*Required work*. Find the line holding "transposes([h_qn[:, t, i" in the entries below. Give it again exactly, along with every line after it up to and including the line holding "slab_t(H, after=turn)".
##### Dataset excerpts #####
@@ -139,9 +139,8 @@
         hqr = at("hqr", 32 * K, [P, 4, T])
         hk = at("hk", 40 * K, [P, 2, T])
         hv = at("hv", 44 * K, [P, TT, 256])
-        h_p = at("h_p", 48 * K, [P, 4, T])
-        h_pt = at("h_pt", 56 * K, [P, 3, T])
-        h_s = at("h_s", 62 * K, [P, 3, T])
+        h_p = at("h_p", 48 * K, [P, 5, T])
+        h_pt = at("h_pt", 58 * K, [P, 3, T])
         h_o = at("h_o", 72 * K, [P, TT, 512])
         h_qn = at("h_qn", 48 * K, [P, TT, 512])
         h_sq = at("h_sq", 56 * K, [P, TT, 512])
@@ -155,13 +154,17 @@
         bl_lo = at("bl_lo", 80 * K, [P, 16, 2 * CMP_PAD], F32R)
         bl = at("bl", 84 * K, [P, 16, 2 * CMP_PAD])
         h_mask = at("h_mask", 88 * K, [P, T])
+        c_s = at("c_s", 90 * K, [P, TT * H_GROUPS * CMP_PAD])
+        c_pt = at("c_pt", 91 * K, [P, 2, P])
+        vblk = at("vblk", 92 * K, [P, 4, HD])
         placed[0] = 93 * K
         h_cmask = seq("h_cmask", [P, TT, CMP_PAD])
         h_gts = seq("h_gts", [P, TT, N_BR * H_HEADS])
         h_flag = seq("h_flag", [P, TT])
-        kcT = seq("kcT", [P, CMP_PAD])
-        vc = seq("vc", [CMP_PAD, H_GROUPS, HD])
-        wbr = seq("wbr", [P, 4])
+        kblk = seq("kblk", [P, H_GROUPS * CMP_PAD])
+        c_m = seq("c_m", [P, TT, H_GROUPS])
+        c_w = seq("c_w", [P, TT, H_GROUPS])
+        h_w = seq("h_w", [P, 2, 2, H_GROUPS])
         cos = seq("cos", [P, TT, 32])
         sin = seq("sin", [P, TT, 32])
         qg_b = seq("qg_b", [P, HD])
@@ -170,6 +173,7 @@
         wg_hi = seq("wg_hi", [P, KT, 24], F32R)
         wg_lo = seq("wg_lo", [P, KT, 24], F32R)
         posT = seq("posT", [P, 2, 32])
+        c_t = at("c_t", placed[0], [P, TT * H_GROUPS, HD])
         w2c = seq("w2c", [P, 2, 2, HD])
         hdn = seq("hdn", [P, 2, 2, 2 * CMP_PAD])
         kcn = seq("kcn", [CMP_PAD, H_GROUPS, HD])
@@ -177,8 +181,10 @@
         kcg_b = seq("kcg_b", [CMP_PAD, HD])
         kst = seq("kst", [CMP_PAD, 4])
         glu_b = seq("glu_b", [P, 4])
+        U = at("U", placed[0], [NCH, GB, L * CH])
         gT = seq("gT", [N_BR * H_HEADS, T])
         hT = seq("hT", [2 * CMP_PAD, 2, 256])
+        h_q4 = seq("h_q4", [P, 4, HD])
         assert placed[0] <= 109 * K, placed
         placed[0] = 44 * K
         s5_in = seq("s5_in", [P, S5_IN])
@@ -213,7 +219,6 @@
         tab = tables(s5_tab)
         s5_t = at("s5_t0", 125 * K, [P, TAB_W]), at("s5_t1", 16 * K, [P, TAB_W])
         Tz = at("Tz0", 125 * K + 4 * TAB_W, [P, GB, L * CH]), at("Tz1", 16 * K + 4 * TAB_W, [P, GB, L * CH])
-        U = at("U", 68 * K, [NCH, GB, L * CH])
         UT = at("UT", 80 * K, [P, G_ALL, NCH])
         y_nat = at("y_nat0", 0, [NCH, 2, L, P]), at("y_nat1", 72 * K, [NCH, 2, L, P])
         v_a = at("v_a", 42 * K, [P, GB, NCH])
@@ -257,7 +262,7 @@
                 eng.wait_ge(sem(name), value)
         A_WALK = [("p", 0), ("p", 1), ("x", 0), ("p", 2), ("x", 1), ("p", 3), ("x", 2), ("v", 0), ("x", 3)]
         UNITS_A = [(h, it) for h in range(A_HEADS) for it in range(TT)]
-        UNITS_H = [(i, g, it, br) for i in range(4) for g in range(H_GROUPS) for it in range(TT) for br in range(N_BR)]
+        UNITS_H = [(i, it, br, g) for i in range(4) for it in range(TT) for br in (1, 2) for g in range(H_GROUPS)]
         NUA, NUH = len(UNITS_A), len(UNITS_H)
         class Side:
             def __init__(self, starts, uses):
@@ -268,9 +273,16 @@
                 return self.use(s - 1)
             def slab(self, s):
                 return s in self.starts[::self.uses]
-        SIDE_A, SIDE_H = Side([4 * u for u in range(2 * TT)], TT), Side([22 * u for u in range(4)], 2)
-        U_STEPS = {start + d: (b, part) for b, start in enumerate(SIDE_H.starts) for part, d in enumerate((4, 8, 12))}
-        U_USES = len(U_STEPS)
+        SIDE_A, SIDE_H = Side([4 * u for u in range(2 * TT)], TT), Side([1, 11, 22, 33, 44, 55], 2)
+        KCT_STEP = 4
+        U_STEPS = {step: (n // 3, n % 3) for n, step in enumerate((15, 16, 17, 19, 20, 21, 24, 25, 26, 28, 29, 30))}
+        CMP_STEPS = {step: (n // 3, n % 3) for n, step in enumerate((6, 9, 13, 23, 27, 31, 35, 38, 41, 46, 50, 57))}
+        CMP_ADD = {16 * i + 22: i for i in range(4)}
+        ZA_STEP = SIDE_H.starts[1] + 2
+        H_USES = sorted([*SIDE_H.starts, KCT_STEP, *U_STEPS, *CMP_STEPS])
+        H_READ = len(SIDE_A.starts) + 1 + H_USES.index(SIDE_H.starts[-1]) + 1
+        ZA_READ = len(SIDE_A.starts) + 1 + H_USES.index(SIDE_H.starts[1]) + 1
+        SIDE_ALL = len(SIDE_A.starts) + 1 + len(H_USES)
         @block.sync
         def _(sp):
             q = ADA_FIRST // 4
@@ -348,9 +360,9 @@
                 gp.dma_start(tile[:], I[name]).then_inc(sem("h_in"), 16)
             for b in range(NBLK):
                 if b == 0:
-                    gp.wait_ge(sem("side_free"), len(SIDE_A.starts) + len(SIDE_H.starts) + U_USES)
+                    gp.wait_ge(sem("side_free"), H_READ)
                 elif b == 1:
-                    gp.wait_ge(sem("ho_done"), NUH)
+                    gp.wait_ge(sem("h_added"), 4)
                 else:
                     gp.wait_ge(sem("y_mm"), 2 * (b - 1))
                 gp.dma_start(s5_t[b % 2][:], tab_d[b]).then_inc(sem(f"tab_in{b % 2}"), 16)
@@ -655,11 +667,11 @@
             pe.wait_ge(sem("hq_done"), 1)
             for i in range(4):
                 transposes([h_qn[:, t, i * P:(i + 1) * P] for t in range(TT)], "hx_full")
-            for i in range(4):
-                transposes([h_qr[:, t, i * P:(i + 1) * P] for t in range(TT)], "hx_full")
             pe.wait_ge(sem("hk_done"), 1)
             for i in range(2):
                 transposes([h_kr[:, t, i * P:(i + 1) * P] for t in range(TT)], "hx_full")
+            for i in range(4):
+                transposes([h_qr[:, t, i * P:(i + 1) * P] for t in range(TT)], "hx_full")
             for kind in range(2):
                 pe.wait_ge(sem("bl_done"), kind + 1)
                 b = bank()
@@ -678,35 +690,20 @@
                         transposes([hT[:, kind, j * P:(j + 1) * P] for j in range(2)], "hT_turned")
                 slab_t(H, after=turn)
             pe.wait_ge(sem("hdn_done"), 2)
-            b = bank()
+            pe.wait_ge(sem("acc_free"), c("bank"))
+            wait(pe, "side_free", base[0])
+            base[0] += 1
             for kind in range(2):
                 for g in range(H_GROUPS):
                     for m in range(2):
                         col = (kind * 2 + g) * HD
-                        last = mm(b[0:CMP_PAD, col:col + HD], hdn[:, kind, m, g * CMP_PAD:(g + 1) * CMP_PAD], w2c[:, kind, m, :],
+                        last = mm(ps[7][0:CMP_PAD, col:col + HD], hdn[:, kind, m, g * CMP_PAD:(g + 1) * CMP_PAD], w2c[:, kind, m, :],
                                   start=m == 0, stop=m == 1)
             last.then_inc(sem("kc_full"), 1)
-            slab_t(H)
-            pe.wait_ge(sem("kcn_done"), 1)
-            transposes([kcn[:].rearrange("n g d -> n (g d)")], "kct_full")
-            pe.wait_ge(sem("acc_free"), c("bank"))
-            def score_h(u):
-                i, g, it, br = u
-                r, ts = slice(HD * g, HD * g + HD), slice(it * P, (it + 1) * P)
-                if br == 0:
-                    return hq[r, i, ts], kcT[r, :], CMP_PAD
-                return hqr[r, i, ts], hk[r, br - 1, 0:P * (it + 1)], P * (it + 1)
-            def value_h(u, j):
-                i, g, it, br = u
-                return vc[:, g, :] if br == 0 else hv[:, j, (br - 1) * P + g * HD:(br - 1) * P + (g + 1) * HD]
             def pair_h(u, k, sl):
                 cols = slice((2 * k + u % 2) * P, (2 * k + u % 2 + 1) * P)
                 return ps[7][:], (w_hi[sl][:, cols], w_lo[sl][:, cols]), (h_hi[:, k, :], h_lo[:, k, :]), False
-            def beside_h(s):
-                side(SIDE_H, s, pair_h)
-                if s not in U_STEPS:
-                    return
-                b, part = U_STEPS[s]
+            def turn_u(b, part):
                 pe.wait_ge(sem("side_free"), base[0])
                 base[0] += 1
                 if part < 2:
#####
*Result of the task*.
                 transposes([h_qn[:, t, i * P:(i + 1) * P] for t in range(TT)], "hx_full")
-            for i in range(4):
-                transposes([h_qr[:, t, i * P:(i + 1) * P] for t in range(TT)], "hx_full")
             pe.wait_ge(sem("hk_done"), 1)
             for i in range(2):
                 transposes([h_kr[:, t, i * P:(i + 1) * P] for t in range(TT)], "hx_full")
+            for i in range(4):
+                transposes([h_qr[:, t, i * P:(i + 1) * P] for t in range(TT)], "hx_full")
             for kind in range(2):
                 pe.wait_ge(sem("bl_done"), kind + 1)
                 b = bank()
@@ -678,35 +690,20 @@
                         transposes([hT[:, kind, j * P:(j + 1) * P] for j in range(2)], "hT_turned")
                 slab_t(H, after=turn)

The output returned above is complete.